─── Data in this exercise ───

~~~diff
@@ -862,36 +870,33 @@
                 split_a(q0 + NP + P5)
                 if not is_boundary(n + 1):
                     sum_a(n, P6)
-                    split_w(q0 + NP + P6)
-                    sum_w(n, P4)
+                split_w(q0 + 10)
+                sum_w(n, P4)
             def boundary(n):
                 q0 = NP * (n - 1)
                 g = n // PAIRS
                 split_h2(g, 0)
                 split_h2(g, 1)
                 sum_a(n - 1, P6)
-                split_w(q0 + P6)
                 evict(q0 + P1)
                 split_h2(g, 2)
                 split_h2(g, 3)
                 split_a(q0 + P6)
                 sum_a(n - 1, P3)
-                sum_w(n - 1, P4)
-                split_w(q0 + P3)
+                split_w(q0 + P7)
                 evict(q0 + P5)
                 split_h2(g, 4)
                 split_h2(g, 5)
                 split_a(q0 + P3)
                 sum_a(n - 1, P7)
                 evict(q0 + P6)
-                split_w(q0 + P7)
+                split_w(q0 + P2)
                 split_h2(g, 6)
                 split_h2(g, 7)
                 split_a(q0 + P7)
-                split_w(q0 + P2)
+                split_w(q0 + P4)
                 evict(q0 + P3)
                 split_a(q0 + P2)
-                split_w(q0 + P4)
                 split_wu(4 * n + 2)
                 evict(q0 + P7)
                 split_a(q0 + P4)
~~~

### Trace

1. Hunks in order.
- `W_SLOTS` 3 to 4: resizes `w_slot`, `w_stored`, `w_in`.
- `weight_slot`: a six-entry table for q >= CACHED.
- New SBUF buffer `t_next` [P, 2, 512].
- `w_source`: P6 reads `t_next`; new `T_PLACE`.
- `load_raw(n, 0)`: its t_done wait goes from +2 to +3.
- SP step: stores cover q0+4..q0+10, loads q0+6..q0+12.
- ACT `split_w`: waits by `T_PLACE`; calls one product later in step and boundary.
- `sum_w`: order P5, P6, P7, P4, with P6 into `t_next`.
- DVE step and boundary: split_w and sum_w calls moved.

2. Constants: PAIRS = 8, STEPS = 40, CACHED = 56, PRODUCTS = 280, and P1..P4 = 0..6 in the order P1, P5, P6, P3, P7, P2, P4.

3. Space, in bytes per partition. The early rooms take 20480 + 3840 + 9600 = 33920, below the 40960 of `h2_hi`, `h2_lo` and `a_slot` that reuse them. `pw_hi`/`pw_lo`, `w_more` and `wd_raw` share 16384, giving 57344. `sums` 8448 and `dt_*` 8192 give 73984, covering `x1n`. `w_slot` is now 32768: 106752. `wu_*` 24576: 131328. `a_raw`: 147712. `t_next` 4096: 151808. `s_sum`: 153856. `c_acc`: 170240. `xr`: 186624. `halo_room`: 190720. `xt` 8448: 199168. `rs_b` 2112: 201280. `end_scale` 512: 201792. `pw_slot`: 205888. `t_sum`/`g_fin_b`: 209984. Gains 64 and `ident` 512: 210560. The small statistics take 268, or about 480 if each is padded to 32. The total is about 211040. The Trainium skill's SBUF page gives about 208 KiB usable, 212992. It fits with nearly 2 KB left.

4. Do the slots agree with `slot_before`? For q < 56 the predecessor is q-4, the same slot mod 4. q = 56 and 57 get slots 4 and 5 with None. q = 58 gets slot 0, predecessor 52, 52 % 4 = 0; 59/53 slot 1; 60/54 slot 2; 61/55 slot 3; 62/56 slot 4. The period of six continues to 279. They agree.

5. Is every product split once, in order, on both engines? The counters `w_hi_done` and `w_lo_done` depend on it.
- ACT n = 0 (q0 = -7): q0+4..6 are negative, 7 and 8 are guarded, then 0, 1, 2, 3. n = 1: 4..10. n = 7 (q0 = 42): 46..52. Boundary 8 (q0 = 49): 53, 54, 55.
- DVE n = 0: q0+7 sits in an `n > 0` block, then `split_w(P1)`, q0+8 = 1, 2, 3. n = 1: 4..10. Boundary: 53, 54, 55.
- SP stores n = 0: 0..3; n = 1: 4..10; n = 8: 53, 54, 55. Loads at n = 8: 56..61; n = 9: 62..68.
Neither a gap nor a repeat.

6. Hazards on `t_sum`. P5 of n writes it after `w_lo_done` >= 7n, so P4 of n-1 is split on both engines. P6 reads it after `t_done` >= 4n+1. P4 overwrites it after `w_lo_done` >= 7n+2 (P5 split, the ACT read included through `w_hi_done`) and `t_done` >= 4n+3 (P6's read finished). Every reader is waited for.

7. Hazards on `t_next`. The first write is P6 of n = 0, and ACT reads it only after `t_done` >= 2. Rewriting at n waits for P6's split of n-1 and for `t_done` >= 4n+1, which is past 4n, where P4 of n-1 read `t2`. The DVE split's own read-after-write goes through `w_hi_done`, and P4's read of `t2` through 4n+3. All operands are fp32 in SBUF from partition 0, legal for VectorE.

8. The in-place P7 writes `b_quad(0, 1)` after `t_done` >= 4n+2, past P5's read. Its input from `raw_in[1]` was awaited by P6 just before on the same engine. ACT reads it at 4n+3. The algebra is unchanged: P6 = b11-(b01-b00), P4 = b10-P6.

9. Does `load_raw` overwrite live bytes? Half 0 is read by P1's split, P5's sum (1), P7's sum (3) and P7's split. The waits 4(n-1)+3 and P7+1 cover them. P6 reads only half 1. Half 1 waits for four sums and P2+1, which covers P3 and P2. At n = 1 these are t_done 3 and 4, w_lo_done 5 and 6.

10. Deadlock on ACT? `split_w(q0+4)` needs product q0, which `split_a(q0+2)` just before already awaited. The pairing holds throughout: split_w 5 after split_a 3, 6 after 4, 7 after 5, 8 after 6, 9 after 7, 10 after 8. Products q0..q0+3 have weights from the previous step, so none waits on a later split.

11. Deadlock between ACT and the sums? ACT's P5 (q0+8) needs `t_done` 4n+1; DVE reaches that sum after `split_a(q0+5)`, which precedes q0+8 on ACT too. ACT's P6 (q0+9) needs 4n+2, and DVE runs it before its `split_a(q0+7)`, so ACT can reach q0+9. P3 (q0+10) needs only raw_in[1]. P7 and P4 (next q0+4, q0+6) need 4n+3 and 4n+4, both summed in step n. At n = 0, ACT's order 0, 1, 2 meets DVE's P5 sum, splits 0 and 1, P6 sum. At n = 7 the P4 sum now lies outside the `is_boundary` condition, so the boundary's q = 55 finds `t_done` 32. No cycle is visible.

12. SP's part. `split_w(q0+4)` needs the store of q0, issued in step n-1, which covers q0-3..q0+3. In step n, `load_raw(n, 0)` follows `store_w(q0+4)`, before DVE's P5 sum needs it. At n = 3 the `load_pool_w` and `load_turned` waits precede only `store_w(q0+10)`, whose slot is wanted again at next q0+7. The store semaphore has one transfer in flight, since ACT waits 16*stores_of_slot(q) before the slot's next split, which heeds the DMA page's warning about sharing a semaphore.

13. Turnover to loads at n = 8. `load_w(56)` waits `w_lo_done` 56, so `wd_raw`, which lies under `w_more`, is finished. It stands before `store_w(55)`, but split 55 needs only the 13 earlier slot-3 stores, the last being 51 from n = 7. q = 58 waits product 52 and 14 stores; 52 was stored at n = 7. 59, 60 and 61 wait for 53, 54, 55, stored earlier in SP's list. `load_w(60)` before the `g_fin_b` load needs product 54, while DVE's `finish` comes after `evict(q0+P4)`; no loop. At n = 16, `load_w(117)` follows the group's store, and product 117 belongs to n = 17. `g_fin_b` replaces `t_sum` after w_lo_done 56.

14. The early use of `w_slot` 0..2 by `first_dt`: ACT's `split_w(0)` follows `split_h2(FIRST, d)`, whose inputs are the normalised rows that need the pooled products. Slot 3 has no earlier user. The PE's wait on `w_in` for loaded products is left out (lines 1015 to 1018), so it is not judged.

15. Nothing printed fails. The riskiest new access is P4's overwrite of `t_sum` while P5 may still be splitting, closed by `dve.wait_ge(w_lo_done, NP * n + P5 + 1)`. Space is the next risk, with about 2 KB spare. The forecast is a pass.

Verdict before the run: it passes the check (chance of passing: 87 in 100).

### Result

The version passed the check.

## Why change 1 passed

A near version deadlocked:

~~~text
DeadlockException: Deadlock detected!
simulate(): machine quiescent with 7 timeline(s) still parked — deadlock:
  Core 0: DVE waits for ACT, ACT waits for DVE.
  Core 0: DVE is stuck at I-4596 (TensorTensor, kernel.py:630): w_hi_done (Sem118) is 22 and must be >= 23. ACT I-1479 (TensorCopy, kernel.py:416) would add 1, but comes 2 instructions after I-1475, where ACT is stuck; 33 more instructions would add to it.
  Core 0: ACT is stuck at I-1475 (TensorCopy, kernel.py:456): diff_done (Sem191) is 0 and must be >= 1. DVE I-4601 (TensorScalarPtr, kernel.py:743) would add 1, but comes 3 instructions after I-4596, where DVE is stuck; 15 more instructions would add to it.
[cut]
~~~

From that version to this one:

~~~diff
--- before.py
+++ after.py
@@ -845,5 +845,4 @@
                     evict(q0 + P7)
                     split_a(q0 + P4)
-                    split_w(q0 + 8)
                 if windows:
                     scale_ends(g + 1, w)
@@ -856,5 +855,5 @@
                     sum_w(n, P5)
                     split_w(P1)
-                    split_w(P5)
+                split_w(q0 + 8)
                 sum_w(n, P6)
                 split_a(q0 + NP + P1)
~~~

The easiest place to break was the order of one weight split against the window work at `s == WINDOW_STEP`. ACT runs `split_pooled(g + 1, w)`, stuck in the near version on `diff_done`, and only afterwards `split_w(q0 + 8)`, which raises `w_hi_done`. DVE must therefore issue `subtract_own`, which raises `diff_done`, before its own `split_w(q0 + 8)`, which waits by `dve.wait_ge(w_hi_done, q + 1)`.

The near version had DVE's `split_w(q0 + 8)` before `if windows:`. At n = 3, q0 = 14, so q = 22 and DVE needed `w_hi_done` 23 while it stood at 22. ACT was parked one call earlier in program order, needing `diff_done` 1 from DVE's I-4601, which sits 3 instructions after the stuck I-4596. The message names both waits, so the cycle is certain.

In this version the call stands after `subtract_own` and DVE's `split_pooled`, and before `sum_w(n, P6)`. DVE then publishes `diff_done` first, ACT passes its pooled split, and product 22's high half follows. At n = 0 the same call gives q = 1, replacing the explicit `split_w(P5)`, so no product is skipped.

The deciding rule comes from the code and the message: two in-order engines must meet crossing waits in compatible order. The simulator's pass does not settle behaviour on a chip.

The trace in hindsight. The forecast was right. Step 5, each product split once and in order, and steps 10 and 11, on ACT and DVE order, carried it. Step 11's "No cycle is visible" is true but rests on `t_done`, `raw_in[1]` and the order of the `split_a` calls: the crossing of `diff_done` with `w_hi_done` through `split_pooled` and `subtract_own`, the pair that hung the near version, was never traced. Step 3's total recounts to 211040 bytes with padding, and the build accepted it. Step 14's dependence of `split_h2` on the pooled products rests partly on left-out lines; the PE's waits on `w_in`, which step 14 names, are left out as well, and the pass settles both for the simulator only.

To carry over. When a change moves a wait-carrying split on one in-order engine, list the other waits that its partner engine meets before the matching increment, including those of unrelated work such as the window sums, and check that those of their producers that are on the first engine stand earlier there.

───

— What is being asked —
Look above for the line that contains "from +2 to +3.". Starting there, transcribe every line exactly until you have copied the line that contains "Neither a gap nor a repeat.".

— Solution to this task —
- `load_raw(n, 0)`: its t_done wait goes from +2 to +3.
- SP step: stores cover q0+4..q0+10, loads q0+6..q0+12.
- ACT `split_w`: waits by `T_PLACE`; calls one product later in step and boundary.
- `sum_w`: order P5, P6, P7, P4, with P6 into `t_next`.
- DVE step and boundary: split_w and sum_w calls moved.

2. Constants: PAIRS = 8, STEPS = 40, CACHED = 56, PRODUCTS = 280, and P1..P4 = 0..6 in the order P1, P5, P6, P3, P7, P2, P4.

3. Space, in bytes per partition. The early rooms take 20480 + 3840 + 9600 = 33920, below the 40960 of `h2_hi`, `h2_lo` and `a_slot` that reuse them. `pw_hi`/`pw_lo`, `w_more` and `wd_raw` share 16384, giving 57344. `sums` 8448 and `dt_*` 8192 give 73984, covering `x1n`. `w_slot` is now 32768: 106752. `wu_*` 24576: 131328. `a_raw`: 147712. `t_next` 4096: 151808. `s_sum`: 153856. `c_acc`: 170240. `xr`: 186624. `halo_room`: 190720. `xt` 8448: 199168. `rs_b` 2112: 201280. `end_scale` 512: 201792. `pw_slot`: 205888. `t_sum`/`g_fin_b`: 209984. Gains 64 and `ident` 512: 210560. The small statistics take 268, or about 480 if each is padded to 32. The total is about 211040. The Trainium skill's SBUF page gives about 208 KiB usable, 212992. It fits with nearly 2 KB left.

4. Do the slots agree with `slot_before`? For q < 56 the predecessor is q-4, the same slot mod 4. q = 56 and 57 get slots 4 and 5 with None. q = 58 gets slot 0, predecessor 52, 52 % 4 = 0; 59/53 slot 1; 60/54 slot 2; 61/55 slot 3; 62/56 slot 4. The period of six continues to 279. They agree.

5. Is every product split once, in order, on both engines? The counters `w_hi_done` and `w_lo_done` depend on it.
- ACT n = 0 (q0 = -7): q0+4..6 are negative, 7 and 8 are guarded, then 0, 1, 2, 3. n = 1: 4..10. n = 7 (q0 = 42): 46..52. Boundary 8 (q0 = 49): 53, 54, 55.
- DVE n = 0: q0+7 sits in an `n > 0` block, then `split_w(P1)`, q0+8 = 1, 2, 3. n = 1: 4..10. Boundary: 53, 54, 55.
- SP stores n = 0: 0..3; n = 1: 4..10; n = 8: 53, 54, 55. Loads at n = 8: 56..61; n = 9: 62..68.
Neither a gap nor a repeat.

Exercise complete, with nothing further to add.